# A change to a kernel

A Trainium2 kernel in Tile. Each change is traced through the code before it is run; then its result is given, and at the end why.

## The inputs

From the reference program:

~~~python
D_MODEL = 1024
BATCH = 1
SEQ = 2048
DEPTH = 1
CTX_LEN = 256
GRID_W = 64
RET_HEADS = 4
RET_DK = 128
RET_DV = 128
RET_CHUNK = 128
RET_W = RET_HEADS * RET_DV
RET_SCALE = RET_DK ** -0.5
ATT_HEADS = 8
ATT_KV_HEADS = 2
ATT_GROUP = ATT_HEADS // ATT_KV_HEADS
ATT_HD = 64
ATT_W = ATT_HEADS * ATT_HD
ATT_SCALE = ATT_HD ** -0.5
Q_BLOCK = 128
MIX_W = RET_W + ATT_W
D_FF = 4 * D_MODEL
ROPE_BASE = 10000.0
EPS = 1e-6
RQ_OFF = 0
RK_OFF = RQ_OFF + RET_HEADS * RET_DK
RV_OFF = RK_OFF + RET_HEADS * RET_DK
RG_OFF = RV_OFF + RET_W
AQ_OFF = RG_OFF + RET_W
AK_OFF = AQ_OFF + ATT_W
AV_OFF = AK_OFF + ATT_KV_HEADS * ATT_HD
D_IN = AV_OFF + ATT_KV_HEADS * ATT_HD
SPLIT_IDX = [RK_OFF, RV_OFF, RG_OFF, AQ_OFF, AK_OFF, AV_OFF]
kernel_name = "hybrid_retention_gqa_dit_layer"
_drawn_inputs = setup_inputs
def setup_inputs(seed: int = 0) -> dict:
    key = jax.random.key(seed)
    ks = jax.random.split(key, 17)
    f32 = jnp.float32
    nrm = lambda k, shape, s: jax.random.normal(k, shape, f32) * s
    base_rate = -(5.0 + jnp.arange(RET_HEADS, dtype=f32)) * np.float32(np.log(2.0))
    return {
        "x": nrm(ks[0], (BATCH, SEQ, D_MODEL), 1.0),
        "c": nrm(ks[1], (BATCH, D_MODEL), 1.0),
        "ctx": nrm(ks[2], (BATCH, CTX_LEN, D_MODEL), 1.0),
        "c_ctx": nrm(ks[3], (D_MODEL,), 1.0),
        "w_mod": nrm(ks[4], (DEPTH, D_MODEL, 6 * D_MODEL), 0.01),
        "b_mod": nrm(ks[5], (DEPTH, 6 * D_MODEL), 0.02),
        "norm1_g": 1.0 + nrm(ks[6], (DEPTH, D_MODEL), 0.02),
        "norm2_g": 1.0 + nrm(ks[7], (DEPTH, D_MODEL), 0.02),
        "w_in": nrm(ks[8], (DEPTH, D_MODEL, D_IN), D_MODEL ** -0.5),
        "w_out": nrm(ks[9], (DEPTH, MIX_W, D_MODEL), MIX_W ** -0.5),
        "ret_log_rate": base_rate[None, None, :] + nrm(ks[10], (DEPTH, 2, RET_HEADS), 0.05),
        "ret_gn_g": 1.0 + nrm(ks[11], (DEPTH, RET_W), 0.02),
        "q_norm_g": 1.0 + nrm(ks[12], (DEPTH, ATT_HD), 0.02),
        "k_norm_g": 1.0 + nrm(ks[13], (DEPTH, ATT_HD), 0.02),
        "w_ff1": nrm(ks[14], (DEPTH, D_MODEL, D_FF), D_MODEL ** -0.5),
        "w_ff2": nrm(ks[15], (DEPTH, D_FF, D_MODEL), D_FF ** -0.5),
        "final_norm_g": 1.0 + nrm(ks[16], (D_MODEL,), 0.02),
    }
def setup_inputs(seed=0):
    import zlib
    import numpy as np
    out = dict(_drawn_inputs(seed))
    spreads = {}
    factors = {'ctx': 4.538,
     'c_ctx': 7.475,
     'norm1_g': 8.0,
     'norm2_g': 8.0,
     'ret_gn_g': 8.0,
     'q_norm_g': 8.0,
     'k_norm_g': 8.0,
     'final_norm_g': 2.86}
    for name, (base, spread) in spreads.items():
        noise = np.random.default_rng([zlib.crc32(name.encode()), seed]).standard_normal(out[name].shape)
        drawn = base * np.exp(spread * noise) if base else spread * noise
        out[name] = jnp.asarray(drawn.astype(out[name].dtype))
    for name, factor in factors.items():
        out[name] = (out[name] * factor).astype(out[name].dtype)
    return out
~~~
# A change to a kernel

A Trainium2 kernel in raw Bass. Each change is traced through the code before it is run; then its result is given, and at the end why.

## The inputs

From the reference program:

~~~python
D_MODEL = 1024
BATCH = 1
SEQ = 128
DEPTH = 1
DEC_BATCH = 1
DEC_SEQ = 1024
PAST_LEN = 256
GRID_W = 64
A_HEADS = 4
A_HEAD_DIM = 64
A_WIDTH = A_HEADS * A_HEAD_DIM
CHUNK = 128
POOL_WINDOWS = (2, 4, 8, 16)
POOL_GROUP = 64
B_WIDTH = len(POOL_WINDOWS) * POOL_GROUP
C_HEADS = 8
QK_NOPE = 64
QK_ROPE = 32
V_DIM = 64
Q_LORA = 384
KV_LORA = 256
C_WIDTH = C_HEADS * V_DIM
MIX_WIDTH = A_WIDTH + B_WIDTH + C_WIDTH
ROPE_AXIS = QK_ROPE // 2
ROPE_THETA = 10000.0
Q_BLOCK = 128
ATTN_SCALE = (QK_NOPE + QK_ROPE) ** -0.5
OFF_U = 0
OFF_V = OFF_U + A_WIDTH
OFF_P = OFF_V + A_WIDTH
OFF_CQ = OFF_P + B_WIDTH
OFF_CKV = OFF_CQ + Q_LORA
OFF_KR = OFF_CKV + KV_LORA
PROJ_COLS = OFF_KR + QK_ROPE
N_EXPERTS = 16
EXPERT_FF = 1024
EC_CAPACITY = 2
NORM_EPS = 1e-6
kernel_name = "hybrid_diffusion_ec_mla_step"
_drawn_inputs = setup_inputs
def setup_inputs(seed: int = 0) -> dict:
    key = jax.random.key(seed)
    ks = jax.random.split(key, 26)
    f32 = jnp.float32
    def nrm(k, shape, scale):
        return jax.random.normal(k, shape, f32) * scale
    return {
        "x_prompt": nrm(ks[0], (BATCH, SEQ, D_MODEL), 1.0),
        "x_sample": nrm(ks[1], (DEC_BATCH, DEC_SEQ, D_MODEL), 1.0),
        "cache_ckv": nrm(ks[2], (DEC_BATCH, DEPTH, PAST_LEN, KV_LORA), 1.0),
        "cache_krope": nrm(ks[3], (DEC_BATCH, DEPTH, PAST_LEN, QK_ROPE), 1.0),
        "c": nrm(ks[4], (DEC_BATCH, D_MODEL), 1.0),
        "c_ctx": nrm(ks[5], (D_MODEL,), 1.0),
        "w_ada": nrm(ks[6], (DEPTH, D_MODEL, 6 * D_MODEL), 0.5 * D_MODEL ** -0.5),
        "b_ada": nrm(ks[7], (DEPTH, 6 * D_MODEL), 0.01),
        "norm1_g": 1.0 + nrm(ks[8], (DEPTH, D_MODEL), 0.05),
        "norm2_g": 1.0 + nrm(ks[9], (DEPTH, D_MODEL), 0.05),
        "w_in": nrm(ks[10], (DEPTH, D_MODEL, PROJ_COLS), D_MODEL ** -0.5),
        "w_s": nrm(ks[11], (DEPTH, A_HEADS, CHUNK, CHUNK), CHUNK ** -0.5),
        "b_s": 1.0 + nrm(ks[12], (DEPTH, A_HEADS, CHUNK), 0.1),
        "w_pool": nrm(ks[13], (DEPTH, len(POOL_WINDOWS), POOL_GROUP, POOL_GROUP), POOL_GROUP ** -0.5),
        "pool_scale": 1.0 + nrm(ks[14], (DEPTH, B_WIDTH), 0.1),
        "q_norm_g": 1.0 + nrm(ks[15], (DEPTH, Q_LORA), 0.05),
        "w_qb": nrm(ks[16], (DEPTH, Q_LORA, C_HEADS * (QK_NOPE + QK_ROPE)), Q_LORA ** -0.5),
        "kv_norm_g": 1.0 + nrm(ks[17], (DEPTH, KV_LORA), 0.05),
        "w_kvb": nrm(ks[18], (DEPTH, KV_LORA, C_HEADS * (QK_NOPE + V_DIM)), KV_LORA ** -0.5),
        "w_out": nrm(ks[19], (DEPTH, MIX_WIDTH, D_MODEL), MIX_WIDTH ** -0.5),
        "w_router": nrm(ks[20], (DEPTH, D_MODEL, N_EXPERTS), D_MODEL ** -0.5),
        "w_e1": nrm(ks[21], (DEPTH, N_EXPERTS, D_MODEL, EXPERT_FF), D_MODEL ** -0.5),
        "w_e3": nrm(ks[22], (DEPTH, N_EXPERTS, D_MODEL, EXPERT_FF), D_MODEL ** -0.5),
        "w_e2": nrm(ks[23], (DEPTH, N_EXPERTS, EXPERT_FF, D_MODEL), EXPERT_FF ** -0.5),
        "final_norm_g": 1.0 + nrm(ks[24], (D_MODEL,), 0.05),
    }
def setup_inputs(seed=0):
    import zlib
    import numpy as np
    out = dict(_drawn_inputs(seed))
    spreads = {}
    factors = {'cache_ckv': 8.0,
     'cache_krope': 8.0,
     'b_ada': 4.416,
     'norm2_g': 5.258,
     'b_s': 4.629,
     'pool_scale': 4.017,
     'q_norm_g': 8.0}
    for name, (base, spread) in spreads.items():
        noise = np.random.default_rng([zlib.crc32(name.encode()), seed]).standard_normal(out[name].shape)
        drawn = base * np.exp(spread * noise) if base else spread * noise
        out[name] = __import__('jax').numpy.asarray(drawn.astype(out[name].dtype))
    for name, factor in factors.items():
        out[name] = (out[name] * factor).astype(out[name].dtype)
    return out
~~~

> **Aim of the exercise**: Copy word for word the stretch of entries above from the line that has "RET_SCALE = RET_DK ** -0.5" through the line that has "MIX_W, D_MODEL), MIX_W", both ends included, and nothing outside it.

> **Answer section**:
RET_SCALE = RET_DK ** -0.5
ATT_HEADS = 8
ATT_KV_HEADS = 2
ATT_GROUP = ATT_HEADS // ATT_KV_HEADS
ATT_HD = 64
ATT_W = ATT_HEADS * ATT_HD
ATT_SCALE = ATT_HD ** -0.5
Q_BLOCK = 128
MIX_W = RET_W + ATT_W
D_FF = 4 * D_MODEL
ROPE_BASE = 10000.0
EPS = 1e-6
RQ_OFF = 0
RK_OFF = RQ_OFF + RET_HEADS * RET_DK
RV_OFF = RK_OFF + RET_HEADS * RET_DK
RG_OFF = RV_OFF + RET_W
AQ_OFF = RG_OFF + RET_W
AK_OFF = AQ_OFF + ATT_W
AV_OFF = AK_OFF + ATT_KV_HEADS * ATT_HD
D_IN = AV_OFF + ATT_KV_HEADS * ATT_HD
SPLIT_IDX = [RK_OFF, RV_OFF, RG_OFF, AQ_OFF, AK_OFF, AV_OFF]
kernel_name = "hybrid_retention_gqa_dit_layer"
_drawn_inputs = setup_inputs
def setup_inputs(seed: int = 0) -> dict:
    key = jax.random.key(seed)
    ks = jax.random.split(key, 17)
    f32 = jnp.float32
    nrm = lambda k, shape, s: jax.random.normal(k, shape, f32) * s
    base_rate = -(5.0 + jnp.arange(RET_HEADS, dtype=f32)) * np.float32(np.log(2.0))
    return {
        "x": nrm(ks[0], (BATCH, SEQ, D_MODEL), 1.0),
        "c": nrm(ks[1], (BATCH, D_MODEL), 1.0),
        "ctx": nrm(ks[2], (BATCH, CTX_LEN, D_MODEL), 1.0),
        "c_ctx": nrm(ks[3], (D_MODEL,), 1.0),
        "w_mod": nrm(ks[4], (DEPTH, D_MODEL, 6 * D_MODEL), 0.01),
        "b_mod": nrm(ks[5], (DEPTH, 6 * D_MODEL), 0.02),
        "norm1_g": 1.0 + nrm(ks[6], (DEPTH, D_MODEL), 0.02),
        "norm2_g": 1.0 + nrm(ks[7], (DEPTH, D_MODEL), 0.02),
        "w_in": nrm(ks[8], (DEPTH, D_MODEL, D_IN), D_MODEL ** -0.5),
        "w_out": nrm(ks[9], (DEPTH, MIX_W, D_MODEL), MIX_W ** -0.5),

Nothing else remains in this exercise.